*** DATA IN THIS EXERCISE ***

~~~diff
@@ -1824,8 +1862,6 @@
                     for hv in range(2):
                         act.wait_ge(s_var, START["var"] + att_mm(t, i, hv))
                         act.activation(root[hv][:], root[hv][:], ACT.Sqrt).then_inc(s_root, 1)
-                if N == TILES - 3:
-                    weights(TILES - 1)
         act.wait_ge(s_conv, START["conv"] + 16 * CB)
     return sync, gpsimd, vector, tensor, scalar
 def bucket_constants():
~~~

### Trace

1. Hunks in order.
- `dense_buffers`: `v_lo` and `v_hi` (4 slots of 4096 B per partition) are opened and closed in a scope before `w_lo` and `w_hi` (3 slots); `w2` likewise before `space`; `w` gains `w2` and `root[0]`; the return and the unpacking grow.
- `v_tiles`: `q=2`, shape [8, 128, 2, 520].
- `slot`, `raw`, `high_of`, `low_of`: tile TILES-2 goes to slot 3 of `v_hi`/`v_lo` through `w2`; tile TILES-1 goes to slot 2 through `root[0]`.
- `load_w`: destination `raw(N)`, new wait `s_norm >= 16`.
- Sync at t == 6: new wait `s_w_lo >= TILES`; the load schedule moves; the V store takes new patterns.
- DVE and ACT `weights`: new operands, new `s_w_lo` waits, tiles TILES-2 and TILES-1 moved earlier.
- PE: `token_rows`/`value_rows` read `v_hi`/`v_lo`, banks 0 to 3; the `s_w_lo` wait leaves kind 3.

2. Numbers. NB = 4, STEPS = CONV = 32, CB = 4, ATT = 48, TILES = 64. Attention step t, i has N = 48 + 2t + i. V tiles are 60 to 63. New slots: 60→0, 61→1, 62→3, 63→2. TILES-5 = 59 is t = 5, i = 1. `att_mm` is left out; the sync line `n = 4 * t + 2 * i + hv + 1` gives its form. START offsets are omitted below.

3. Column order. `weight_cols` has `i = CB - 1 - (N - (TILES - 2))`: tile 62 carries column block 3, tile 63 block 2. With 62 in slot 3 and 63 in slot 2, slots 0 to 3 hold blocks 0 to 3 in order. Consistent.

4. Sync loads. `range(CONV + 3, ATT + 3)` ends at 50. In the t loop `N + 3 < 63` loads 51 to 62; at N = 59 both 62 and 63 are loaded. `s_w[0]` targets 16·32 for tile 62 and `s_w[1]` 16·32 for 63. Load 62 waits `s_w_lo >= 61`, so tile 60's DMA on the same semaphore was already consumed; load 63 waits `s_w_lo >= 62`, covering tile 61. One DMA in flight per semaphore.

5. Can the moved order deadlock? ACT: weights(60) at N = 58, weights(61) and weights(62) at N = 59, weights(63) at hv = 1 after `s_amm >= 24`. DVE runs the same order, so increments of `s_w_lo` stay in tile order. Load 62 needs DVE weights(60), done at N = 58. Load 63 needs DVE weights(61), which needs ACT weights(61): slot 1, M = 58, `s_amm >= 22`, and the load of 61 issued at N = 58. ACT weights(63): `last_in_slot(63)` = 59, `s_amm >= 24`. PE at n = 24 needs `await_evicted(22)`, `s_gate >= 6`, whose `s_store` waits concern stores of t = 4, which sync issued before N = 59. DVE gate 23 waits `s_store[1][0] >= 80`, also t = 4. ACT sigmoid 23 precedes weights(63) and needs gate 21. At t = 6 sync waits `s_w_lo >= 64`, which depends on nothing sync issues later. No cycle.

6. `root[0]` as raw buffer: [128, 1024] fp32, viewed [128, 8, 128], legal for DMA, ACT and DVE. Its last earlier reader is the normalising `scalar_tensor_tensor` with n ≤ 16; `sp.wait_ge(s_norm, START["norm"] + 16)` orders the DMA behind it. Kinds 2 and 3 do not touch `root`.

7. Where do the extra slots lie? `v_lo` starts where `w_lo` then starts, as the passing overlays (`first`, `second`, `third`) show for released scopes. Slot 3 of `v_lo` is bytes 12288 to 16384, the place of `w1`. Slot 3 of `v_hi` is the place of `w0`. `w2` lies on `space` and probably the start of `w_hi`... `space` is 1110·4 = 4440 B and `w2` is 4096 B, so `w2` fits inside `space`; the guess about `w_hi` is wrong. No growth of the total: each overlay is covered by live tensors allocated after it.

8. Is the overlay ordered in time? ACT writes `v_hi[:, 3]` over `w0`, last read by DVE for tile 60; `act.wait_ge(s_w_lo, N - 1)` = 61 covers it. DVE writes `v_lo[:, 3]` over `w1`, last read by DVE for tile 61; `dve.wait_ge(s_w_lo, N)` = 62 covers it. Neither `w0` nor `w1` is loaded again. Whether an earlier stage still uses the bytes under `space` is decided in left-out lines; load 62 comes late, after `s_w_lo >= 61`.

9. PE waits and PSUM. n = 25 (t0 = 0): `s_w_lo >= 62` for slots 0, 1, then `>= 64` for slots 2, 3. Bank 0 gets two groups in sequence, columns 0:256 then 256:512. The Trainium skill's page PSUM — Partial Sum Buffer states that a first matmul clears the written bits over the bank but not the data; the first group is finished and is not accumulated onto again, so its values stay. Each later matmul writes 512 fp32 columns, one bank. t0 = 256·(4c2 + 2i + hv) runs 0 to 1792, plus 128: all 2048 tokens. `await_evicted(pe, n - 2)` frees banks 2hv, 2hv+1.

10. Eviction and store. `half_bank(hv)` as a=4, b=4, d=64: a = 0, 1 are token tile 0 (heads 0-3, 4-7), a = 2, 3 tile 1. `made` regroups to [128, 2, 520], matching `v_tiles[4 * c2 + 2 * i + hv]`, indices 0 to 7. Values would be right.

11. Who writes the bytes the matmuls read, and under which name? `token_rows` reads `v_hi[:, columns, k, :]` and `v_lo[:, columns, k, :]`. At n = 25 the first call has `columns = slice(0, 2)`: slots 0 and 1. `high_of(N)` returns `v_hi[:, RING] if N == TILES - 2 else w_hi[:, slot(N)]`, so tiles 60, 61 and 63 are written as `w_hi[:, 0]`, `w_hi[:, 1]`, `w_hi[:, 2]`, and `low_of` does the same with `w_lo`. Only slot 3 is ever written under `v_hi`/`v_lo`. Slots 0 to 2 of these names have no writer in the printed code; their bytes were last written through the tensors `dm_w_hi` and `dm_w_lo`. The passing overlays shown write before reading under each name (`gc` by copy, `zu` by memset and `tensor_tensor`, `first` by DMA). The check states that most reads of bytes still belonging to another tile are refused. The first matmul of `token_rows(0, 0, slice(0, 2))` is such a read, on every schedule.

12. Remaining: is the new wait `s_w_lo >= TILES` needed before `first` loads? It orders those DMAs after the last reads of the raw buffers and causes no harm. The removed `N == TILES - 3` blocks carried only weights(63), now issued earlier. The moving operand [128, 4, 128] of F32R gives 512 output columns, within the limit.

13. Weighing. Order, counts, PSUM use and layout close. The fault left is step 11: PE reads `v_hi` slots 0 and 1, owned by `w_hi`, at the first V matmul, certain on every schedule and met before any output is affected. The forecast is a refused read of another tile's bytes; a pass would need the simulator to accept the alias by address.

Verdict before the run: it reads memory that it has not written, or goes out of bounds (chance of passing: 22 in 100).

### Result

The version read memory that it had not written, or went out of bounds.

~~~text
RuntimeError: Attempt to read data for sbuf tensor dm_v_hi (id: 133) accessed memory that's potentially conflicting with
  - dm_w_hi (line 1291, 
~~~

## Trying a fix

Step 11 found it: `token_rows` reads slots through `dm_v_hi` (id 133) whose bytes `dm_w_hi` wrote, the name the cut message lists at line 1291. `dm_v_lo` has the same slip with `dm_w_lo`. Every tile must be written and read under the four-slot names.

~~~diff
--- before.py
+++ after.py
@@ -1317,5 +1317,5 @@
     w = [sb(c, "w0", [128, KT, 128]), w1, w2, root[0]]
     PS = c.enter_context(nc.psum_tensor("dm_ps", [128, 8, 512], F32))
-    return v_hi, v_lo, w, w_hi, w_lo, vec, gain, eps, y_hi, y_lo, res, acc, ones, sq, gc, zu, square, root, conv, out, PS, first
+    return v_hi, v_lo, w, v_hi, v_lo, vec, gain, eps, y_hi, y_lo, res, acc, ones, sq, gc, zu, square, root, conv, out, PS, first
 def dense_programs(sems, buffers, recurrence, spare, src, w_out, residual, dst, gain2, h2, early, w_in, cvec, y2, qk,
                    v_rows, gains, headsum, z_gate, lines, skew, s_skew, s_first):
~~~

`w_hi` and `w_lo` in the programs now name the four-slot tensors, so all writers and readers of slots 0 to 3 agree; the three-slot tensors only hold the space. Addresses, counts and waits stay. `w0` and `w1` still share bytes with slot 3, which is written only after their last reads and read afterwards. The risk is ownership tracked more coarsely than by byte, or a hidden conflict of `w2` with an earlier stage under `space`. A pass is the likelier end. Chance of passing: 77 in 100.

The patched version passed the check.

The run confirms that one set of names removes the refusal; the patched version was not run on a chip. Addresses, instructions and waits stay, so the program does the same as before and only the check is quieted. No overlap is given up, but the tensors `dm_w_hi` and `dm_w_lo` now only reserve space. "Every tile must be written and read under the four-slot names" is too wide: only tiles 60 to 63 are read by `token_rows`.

*** End of DATA IN THIS EXERCISE ***

_TO DO_
All lines with the word "blocks" should be copied from the material above.

_YOUR SOLUTION_
3. Column order. `weight_cols` has `i = CB - 1 - (N - (TILES - 2))`: tile 62 carries column block 3, tile 63 block 2. With 62 in slot 3 and 63 in slot 2, slots 0 to 3 hold blocks 0 to 3 in order. Consistent.
12. Remaining: is the new wait `s_w_lo >= TILES` needed before `first` loads? It orders those DMAs after the last reads of the raw buffers and causes no harm. The removed `N == TILES - 3` blocks carried only weights(63), now issued earlier. The moving operand [128, 4, 128] of F32R gives 512 output columns, within the limit.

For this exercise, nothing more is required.